(Items from a data source)
● ● ● ● ● ● ●

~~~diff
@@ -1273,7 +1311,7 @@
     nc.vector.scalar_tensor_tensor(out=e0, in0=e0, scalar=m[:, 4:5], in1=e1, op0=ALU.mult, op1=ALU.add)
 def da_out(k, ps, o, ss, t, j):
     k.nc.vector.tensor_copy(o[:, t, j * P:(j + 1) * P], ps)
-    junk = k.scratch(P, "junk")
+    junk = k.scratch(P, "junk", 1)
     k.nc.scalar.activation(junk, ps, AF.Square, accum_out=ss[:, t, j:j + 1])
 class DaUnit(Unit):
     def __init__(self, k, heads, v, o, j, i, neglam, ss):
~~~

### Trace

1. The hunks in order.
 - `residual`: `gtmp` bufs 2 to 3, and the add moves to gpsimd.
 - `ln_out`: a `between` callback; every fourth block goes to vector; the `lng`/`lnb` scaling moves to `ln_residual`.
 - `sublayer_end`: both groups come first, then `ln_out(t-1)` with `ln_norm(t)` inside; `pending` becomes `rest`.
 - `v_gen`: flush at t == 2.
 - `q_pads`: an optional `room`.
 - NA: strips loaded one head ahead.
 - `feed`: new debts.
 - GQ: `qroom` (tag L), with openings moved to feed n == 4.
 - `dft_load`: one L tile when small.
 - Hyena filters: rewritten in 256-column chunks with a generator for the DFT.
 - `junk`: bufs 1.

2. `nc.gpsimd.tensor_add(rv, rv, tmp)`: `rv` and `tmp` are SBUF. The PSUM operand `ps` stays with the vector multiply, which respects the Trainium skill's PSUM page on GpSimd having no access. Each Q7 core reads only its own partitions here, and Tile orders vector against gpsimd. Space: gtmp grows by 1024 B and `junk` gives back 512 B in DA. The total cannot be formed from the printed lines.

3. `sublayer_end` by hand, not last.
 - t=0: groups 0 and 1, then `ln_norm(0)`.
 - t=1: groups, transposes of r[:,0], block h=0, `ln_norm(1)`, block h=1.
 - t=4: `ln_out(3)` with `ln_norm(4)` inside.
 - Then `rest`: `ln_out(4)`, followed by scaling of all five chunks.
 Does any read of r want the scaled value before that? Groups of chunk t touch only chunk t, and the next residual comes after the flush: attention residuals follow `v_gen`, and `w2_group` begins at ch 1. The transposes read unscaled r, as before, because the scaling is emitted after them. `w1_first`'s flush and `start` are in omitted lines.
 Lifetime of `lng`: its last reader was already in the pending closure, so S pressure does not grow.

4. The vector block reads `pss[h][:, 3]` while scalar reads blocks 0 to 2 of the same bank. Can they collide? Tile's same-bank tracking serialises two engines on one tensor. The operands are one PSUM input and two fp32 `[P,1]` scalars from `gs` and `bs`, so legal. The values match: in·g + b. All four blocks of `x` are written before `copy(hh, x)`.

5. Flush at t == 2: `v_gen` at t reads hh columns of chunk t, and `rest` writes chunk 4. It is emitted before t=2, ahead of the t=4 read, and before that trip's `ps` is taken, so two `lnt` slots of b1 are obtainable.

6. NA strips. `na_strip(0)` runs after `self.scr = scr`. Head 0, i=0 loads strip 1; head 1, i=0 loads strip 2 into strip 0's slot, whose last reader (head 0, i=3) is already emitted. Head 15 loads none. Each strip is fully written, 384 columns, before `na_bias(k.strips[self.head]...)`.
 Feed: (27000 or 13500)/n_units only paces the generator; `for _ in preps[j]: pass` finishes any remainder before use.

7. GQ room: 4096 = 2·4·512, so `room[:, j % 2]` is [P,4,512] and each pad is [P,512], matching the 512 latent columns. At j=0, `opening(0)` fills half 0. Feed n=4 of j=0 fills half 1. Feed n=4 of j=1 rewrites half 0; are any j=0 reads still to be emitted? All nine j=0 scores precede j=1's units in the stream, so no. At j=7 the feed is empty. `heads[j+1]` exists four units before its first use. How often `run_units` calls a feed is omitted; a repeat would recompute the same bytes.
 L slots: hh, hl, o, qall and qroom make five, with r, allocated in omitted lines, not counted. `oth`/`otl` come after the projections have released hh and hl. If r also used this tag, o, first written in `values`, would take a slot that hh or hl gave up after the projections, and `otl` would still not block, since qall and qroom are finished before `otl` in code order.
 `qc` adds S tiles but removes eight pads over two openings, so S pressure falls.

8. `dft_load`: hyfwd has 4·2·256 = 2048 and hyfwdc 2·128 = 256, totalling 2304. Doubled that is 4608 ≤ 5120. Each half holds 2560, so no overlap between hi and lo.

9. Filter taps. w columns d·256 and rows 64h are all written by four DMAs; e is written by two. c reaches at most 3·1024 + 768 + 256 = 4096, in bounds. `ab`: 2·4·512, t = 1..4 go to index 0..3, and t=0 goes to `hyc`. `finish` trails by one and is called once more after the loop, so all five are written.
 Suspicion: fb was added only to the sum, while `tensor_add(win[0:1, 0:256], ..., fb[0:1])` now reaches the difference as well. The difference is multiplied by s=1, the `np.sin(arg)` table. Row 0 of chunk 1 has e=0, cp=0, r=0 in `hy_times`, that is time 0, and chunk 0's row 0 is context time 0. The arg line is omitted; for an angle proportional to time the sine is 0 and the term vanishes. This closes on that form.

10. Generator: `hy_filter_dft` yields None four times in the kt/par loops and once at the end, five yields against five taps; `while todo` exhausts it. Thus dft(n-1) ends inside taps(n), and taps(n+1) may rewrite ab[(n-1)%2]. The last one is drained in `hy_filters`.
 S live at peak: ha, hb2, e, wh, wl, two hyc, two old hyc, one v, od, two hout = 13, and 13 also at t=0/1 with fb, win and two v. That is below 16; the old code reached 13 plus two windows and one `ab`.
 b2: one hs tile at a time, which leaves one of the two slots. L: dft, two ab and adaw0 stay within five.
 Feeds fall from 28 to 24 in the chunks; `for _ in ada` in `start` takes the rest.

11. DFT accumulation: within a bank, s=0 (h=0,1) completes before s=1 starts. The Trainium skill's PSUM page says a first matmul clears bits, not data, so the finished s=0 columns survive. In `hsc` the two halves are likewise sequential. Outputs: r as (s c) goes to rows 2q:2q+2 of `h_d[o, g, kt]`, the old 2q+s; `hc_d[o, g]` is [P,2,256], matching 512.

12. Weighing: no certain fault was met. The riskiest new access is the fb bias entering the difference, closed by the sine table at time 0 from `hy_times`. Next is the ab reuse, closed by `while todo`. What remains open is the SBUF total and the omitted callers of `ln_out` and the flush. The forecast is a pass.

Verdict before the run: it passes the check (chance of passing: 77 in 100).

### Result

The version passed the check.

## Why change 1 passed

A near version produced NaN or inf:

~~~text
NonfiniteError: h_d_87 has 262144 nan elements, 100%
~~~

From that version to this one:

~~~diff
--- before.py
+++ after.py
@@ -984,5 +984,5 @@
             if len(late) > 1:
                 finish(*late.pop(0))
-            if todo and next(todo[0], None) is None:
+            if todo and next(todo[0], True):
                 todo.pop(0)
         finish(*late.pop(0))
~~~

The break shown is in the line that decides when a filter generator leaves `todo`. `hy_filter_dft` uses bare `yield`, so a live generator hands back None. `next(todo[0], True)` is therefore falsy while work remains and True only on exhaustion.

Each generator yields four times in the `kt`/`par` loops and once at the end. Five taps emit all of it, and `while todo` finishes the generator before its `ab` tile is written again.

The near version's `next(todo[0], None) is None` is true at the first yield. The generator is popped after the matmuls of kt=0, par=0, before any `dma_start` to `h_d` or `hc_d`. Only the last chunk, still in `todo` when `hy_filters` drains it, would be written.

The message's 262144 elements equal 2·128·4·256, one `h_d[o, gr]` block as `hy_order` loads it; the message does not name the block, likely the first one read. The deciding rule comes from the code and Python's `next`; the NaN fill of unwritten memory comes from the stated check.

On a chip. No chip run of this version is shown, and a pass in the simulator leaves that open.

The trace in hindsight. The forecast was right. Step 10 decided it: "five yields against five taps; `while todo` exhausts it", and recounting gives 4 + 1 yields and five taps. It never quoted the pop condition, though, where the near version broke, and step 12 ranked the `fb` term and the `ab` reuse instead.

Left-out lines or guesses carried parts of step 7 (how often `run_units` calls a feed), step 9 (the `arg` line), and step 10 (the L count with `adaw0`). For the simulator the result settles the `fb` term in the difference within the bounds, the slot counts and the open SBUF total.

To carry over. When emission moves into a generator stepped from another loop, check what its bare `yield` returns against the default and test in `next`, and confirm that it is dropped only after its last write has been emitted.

● ● ● ● ● ● ●

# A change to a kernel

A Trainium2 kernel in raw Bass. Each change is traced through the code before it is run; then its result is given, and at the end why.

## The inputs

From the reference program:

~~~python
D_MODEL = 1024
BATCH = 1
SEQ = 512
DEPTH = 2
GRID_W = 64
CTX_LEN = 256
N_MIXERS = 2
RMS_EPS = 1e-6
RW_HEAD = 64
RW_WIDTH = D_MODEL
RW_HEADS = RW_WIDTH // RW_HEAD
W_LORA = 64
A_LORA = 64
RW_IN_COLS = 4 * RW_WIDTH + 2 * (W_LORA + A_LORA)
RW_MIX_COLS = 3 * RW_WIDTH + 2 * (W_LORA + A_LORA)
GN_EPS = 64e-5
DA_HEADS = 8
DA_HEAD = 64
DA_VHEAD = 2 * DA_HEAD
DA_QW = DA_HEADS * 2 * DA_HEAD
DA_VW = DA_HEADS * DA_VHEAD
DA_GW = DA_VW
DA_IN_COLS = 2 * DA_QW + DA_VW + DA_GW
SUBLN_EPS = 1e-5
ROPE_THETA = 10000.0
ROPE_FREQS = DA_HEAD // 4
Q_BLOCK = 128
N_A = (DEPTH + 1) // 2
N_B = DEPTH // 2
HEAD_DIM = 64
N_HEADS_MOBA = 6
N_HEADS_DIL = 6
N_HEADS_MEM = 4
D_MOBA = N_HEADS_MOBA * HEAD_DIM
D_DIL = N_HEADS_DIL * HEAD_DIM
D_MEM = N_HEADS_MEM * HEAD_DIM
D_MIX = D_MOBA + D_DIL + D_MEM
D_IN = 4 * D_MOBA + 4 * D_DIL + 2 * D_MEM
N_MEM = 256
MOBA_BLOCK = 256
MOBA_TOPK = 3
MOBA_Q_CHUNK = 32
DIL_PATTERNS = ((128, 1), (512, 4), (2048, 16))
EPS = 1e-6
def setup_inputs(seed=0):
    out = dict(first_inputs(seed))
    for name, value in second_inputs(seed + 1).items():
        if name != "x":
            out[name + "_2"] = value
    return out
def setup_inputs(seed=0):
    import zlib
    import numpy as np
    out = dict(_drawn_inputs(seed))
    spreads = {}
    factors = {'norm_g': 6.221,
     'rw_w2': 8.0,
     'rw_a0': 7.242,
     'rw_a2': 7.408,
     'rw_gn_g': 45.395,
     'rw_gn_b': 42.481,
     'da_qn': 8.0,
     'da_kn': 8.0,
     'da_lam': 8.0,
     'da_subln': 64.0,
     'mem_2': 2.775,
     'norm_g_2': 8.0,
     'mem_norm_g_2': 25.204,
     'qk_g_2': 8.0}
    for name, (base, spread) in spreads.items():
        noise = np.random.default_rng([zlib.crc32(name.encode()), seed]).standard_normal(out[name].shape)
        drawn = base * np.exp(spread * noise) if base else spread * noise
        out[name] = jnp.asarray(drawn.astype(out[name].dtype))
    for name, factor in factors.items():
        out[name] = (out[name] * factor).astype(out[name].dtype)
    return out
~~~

● ● ● ● ● ● ●

Your task is to copy every line in the entries that holds the string "ahead".

ANSWER BOX
 - NA: strips loaded one head ahead.
5. Flush at t == 2: `v_gen` at t reads hh columns of chunk t, and `rest` writes chunk 4. It is emitted before t=2, ahead of the t=4 read, and before that trip's `ps` is taken, so two `lnt` slots of b1 are obtainable.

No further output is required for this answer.